Each line below should be restated word for word.

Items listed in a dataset
◆ ◆ ◆ ◆

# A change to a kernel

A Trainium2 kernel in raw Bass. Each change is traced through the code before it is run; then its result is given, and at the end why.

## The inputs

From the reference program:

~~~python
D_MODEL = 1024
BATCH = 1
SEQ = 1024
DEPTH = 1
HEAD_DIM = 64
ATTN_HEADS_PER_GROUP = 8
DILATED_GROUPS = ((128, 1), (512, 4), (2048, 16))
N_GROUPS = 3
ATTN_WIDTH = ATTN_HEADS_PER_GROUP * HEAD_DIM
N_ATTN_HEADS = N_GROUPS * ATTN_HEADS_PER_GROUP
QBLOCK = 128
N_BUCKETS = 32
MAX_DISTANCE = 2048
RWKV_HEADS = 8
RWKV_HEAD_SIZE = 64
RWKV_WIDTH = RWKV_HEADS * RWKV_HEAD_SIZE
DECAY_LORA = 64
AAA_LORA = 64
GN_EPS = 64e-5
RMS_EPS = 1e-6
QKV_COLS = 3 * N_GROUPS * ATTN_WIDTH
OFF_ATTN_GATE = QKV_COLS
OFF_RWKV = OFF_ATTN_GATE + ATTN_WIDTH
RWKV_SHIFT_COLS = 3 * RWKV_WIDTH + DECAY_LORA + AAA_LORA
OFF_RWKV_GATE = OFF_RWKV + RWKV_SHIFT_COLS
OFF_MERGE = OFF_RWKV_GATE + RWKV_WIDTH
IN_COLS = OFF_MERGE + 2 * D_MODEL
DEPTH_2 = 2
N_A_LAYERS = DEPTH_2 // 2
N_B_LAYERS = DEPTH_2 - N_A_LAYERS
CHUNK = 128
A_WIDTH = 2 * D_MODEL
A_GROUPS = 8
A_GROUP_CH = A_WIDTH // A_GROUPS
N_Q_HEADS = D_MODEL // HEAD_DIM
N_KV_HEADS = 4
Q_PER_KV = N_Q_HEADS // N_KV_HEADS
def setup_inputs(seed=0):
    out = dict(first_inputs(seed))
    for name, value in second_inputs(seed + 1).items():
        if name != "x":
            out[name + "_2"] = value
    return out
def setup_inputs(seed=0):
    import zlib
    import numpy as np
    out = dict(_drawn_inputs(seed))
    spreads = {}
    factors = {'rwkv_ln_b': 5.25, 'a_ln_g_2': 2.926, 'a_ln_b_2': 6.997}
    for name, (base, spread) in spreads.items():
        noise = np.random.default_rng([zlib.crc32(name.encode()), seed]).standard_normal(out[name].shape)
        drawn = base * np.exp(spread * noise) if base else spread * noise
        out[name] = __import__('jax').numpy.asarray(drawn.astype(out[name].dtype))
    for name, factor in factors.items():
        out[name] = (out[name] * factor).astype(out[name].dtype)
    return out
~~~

◆ ◆ ◆ ◆

[Answer to the problem]:
# A change to a kernel

A Trainium2 kernel in raw Bass. Each change is traced through the code before it is run; then its result is given, and at the end why.

## The inputs

From the reference program:

~~~python
D_MODEL = 1024
BATCH = 1
SEQ = 1024
DEPTH = 1
HEAD_DIM = 64
ATTN_HEADS_PER_GROUP = 8
DILATED_GROUPS = ((128, 1), (512, 4), (2048, 16))
N_GROUPS = 3
ATTN_WIDTH = ATTN_HEADS_PER_GROUP * HEAD_DIM
N_ATTN_HEADS = N_GROUPS * ATTN_HEADS_PER_GROUP
QBLOCK = 128
N_BUCKETS = 32
MAX_DISTANCE = 2048
RWKV_HEADS = 8
RWKV_HEAD_SIZE = 64
RWKV_WIDTH = RWKV_HEADS * RWKV_HEAD_SIZE
DECAY_LORA = 64
AAA_LORA = 64
GN_EPS = 64e-5
RMS_EPS = 1e-6
QKV_COLS = 3 * N_GROUPS * ATTN_WIDTH
OFF_ATTN_GATE = QKV_COLS
OFF_RWKV = OFF_ATTN_GATE + ATTN_WIDTH
RWKV_SHIFT_COLS = 3 * RWKV_WIDTH + DECAY_LORA + AAA_LORA
OFF_RWKV_GATE = OFF_RWKV + RWKV_SHIFT_COLS
OFF_MERGE = OFF_RWKV_GATE + RWKV_WIDTH
IN_COLS = OFF_MERGE + 2 * D_MODEL
DEPTH_2 = 2
N_A_LAYERS = DEPTH_2 // 2
N_B_LAYERS = DEPTH_2 - N_A_LAYERS
CHUNK = 128
A_WIDTH = 2 * D_MODEL
A_GROUPS = 8
A_GROUP_CH = A_WIDTH // A_GROUPS
N_Q_HEADS = D_MODEL // HEAD_DIM
N_KV_HEADS = 4
Q_PER_KV = N_Q_HEADS // N_KV_HEADS
def setup_inputs(seed=0):
    out = dict(first_inputs(seed))
    for name, value in second_inputs(seed + 1).items():
        if name != "x":
            out[name + "_2"] = value
    return out
def setup_inputs(seed=0):
    import zlib
    import numpy as np
    out = dict(_drawn_inputs(seed))
    spreads = {}
    factors = {'rwkv_ln_b': 5.25, 'a_ln_g_2': 2.926, 'a_ln_b_2': 6.997}
    for name, (base, spread) in spreads.items():
        noise = np.random.default_rng([zlib.crc32(name.encode()), seed]).standard_normal(out[name].shape)
        drawn = base * np.exp(spread * noise) if base else spread * noise
        out[name] = __import__('jax').numpy.asarray(drawn.astype(out[name].dtype))
    for name, factor in factors.items():
        out[name] = (out[name] * factor).astype(out[name].dtype)
    return out
~~~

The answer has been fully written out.